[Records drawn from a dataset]
════════

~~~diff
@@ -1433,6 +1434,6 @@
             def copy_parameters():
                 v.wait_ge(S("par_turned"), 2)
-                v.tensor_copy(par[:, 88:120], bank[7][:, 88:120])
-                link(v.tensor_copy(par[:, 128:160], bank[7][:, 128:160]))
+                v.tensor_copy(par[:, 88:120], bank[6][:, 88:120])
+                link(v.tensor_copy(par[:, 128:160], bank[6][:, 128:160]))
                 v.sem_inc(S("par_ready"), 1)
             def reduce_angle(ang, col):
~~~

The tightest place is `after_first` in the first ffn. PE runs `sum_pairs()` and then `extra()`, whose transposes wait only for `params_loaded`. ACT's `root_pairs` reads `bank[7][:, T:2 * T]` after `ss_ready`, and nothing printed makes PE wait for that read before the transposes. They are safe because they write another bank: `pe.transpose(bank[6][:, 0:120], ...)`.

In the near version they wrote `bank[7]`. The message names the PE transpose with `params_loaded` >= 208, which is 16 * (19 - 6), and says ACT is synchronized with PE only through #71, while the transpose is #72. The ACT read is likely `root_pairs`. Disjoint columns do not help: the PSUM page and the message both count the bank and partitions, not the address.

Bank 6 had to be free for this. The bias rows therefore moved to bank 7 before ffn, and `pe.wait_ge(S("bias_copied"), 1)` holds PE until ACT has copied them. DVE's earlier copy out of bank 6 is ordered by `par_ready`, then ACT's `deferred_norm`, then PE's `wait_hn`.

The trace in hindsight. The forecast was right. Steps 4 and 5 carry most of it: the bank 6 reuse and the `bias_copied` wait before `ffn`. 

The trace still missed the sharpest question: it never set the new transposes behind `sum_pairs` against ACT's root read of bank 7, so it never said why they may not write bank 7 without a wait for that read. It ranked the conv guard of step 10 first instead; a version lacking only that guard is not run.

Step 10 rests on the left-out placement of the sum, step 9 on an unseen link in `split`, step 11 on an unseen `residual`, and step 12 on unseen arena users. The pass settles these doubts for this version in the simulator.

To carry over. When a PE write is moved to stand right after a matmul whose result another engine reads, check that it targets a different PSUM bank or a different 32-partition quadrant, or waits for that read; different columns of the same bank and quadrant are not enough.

════════

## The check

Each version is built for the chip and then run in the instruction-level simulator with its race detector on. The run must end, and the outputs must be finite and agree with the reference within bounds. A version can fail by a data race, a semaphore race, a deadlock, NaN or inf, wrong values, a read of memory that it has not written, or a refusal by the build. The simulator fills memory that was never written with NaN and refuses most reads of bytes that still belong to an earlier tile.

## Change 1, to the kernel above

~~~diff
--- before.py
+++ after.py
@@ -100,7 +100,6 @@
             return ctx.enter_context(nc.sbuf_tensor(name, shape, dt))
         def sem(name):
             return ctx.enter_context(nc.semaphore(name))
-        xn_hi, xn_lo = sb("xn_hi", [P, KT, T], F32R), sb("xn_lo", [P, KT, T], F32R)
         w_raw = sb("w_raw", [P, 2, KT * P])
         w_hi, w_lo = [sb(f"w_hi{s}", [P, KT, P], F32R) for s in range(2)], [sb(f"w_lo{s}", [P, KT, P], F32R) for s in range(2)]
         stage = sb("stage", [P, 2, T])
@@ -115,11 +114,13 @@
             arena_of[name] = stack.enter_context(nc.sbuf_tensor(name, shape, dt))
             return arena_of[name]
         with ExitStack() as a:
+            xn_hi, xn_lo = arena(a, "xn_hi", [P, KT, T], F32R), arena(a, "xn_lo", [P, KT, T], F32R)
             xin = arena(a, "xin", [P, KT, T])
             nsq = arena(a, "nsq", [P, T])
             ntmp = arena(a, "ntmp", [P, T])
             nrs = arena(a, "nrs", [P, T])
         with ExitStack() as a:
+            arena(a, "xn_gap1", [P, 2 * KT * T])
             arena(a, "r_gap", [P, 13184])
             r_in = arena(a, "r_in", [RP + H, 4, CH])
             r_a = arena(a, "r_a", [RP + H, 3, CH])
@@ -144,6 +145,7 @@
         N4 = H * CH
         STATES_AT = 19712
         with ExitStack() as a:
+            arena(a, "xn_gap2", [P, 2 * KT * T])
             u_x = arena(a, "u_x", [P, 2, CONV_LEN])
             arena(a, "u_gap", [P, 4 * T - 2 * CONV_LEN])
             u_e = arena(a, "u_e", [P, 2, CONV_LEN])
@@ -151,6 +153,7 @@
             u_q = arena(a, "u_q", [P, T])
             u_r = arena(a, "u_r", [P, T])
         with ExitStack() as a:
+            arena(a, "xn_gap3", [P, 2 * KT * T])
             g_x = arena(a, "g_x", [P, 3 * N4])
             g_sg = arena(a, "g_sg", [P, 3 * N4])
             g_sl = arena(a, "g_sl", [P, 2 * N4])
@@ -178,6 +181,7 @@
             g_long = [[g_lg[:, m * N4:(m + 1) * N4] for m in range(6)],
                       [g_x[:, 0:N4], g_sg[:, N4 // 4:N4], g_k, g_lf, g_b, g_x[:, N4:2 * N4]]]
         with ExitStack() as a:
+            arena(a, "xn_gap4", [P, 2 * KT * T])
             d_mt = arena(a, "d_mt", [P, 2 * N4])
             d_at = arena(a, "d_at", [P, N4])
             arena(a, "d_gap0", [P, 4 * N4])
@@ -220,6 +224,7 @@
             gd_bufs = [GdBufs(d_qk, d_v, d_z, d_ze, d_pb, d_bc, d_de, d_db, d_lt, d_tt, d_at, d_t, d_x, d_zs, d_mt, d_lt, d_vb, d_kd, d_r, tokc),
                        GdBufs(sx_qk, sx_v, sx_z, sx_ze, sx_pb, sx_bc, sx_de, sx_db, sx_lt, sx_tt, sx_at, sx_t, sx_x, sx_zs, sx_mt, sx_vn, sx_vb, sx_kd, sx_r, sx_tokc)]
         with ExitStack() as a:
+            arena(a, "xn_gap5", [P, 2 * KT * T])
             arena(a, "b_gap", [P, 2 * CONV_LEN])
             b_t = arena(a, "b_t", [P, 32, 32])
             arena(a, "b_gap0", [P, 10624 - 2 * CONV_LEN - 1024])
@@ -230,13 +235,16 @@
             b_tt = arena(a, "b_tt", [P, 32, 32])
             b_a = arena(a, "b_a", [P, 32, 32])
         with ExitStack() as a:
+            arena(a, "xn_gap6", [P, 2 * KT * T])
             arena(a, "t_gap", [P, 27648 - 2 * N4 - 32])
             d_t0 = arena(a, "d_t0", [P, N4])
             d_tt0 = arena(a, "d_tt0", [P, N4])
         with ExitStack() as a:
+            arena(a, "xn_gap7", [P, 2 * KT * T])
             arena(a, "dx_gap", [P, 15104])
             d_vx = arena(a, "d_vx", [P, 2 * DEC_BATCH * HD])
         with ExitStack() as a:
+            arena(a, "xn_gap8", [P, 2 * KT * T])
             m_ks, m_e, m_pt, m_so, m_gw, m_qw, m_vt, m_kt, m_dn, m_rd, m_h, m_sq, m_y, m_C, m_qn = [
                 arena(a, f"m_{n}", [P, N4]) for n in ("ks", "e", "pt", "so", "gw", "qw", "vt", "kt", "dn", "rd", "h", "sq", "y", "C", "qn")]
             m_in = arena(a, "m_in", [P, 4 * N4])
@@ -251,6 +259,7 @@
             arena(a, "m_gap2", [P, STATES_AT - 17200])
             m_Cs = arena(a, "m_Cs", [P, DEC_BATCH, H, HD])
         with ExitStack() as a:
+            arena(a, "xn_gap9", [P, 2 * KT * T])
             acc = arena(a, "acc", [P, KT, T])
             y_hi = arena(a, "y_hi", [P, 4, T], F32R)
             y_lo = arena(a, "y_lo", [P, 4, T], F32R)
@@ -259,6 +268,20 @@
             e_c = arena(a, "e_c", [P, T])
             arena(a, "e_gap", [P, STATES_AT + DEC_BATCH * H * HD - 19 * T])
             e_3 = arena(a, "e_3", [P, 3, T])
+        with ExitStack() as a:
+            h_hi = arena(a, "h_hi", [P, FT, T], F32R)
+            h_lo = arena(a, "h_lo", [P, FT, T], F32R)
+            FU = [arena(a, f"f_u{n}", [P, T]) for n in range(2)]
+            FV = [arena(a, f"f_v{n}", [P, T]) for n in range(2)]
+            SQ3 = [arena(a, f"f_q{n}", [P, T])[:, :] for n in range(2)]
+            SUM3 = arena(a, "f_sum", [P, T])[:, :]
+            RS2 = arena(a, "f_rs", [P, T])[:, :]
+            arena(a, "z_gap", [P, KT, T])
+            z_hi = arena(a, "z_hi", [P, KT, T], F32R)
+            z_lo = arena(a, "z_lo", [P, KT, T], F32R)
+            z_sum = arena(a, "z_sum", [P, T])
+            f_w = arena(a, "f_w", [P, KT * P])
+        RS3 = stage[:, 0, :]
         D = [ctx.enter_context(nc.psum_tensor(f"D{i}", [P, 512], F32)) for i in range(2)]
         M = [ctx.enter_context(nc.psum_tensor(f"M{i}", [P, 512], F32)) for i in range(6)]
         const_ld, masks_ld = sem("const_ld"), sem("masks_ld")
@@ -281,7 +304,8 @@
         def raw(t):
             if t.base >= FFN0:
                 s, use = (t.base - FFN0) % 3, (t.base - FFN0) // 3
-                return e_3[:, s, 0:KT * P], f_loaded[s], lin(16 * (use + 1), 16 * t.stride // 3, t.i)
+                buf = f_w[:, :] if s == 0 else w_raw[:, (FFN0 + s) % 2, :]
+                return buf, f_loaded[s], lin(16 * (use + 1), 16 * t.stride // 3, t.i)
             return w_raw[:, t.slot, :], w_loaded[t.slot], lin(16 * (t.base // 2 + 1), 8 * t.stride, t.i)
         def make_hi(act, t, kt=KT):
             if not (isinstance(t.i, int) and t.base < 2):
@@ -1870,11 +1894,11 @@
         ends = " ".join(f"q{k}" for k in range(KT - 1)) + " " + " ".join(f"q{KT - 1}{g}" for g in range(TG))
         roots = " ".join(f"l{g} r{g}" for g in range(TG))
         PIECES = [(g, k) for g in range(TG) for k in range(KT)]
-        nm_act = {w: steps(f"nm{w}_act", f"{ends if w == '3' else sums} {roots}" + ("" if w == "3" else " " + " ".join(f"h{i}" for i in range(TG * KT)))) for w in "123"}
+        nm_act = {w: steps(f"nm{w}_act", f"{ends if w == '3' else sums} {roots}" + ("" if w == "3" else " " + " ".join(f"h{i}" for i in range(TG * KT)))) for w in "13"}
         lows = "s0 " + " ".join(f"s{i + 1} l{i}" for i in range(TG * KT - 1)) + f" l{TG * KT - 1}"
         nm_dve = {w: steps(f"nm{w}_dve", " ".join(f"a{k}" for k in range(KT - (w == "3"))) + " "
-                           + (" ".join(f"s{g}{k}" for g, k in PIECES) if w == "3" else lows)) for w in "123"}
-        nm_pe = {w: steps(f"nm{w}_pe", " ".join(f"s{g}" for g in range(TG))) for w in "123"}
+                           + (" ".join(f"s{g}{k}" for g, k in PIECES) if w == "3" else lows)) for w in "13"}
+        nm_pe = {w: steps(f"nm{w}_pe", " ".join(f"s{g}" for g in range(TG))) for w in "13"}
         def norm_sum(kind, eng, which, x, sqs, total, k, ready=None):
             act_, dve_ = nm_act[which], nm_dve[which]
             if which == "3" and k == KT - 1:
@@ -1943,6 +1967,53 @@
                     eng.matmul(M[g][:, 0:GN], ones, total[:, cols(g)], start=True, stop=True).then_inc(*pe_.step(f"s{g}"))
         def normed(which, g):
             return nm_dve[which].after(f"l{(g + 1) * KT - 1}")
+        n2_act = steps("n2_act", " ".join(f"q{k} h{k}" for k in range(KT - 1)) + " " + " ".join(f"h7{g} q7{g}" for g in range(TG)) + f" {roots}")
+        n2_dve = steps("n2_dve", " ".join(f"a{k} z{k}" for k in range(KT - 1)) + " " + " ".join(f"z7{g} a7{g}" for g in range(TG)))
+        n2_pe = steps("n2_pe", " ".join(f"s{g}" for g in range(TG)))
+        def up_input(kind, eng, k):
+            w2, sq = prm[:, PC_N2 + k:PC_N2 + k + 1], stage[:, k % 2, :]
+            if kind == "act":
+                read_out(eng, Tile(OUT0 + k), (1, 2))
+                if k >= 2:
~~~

════════

## Problem:
An exact copy of the lines above, from the one containing "In the near" through the one containing "To carry over.", is the whole of the answer.

## Worked solution:
In the near version they wrote `bank[7]`. The message names the PE transpose with `params_loaded` >= 208, which is 16 * (19 - 6), and says ACT is synchronized with PE only through #71, while the transpose is #72. The ACT read is likely `root_pairs`. Disjoint columns do not help: the PSUM page and the message both count the bank and partitions, not the address.

Bank 6 had to be free for this. The bias rows therefore moved to bank 7 before ffn, and `pe.wait_ge(S("bias_copied"), 1)` holds PE until ACT has copied them. DVE's earlier copy out of bank 6 is ordered by `par_ready`, then ACT's `deferred_norm`, then PE's `wait_hn`.

The trace in hindsight. The forecast was right. Steps 4 and 5 carry most of it: the bank 6 reuse and the `bias_copied` wait before `ffn`. 

The trace still missed the sharpest question: it never set the new transposes behind `sum_pairs` against ACT's root read of bank 7, so it never said why they may not write bank 7 without a wait for that read. It ranked the conv guard of step 10 first instead; a version lacking only that guard is not run.

Step 10 rests on the left-out placement of the sum, step 9 on an unseen link in `split`, step 11 on an unseen `residual`, and step 12 on unseen arena users. The pass settles these doubts for this version in the simulator.

To carry over. When a PE write is moved to stand right after a matmul whose result another engine reads, check that it targets a different PSUM bank or a different 32-partition quadrant, or waits for that read; different columns of the same bank and quadrant are not enough.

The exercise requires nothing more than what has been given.